> **GOAL OF THE EXERCISE**:
Reproduce the data in its entirety, exactly as written.

○ ○ ○ ○ ○ ○ ○

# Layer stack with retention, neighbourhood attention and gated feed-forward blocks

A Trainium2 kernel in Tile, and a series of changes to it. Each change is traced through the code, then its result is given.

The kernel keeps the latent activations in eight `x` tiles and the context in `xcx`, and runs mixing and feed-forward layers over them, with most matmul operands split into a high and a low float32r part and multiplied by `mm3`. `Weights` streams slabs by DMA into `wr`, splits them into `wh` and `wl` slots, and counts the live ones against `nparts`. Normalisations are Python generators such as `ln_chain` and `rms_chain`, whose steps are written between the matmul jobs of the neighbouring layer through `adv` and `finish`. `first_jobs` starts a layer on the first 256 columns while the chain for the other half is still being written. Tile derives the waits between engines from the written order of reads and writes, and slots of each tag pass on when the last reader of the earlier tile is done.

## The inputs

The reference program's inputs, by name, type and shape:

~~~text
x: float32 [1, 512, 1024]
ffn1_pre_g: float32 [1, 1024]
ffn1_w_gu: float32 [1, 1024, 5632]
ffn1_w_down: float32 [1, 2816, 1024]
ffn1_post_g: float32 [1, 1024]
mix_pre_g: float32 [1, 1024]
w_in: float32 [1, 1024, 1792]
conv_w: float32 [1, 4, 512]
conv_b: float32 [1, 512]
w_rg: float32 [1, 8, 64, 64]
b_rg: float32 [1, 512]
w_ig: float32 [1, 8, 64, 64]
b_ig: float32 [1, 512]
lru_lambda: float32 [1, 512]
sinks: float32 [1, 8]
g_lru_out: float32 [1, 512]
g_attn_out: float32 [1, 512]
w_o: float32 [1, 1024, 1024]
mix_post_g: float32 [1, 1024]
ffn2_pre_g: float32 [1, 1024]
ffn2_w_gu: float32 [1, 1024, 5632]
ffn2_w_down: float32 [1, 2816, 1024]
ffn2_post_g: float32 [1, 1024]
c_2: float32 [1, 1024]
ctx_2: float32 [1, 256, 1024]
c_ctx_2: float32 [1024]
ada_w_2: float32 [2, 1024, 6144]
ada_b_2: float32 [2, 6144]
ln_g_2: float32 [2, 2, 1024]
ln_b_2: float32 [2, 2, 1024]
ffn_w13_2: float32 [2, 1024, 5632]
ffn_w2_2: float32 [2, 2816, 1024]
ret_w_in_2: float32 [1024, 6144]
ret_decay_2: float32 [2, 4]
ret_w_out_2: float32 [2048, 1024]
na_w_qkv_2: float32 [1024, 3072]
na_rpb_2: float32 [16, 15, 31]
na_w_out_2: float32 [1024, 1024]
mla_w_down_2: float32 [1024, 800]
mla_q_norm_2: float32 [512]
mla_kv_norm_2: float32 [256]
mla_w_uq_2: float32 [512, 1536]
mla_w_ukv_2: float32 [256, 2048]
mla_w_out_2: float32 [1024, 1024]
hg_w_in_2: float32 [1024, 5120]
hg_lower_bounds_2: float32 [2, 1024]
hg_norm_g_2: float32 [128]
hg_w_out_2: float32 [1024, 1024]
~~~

○ ○ ○ ○ ○ ○ ○

> **WRITTEN REPLY**:
# Layer stack with retention, neighbourhood attention and gated feed-forward blocks

A Trainium2 kernel in Tile, and a series of changes to it. Each change is traced through the code, then its result is given.

The kernel keeps the latent activations in eight `x` tiles and the context in `xcx`, and runs mixing and feed-forward layers over them, with most matmul operands split into a high and a low float32r part and multiplied by `mm3`. `Weights` streams slabs by DMA into `wr`, splits them into `wh` and `wl` slots, and counts the live ones against `nparts`. Normalisations are Python generators such as `ln_chain` and `rms_chain`, whose steps are written between the matmul jobs of the neighbouring layer through `adv` and `finish`. `first_jobs` starts a layer on the first 256 columns while the chain for the other half is still being written. Tile derives the waits between engines from the written order of reads and writes, and slots of each tag pass on when the last reader of the earlier tile is done.

## The inputs

The reference program's inputs, by name, type and shape:

~~~text
x: float32 [1, 512, 1024]
ffn1_pre_g: float32 [1, 1024]
ffn1_w_gu: float32 [1, 1024, 5632]
ffn1_w_down: float32 [1, 2816, 1024]
ffn1_post_g: float32 [1, 1024]
mix_pre_g: float32 [1, 1024]
w_in: float32 [1, 1024, 1792]
conv_w: float32 [1, 4, 512]
conv_b: float32 [1, 512]
w_rg: float32 [1, 8, 64, 64]
b_rg: float32 [1, 512]
w_ig: float32 [1, 8, 64, 64]
b_ig: float32 [1, 512]
lru_lambda: float32 [1, 512]
sinks: float32 [1, 8]
g_lru_out: float32 [1, 512]
g_attn_out: float32 [1, 512]
w_o: float32 [1, 1024, 1024]
mix_post_g: float32 [1, 1024]
ffn2_pre_g: float32 [1, 1024]
ffn2_w_gu: float32 [1, 1024, 5632]
ffn2_w_down: float32 [1, 2816, 1024]
ffn2_post_g: float32 [1, 1024]
c_2: float32 [1, 1024]
ctx_2: float32 [1, 256, 1024]
c_ctx_2: float32 [1024]
ada_w_2: float32 [2, 1024, 6144]
ada_b_2: float32 [2, 6144]
ln_g_2: float32 [2, 2, 1024]
ln_b_2: float32 [2, 2, 1024]
ffn_w13_2: float32 [2, 1024, 5632]
ffn_w2_2: float32 [2, 2816, 1024]
ret_w_in_2: float32 [1024, 6144]
ret_decay_2: float32 [2, 4]
ret_w_out_2: float32 [2048, 1024]
na_w_qkv_2: float32 [1024, 3072]
na_rpb_2: float32 [16, 15, 31]
na_w_out_2: float32 [1024, 1024]
mla_w_down_2: float32 [1024, 800]
mla_q_norm_2: float32 [512]
mla_kv_norm_2: float32 [256]
mla_w_uq_2: float32 [512, 1536]
mla_w_ukv_2: float32 [256, 2048]
mla_w_out_2: float32 [1024, 1024]
hg_w_in_2: float32 [1024, 5120]
hg_lower_bounds_2: float32 [2, 1024]
hg_norm_g_2: float32 [128]
hg_w_out_2: float32 [1024, 1024]
~~~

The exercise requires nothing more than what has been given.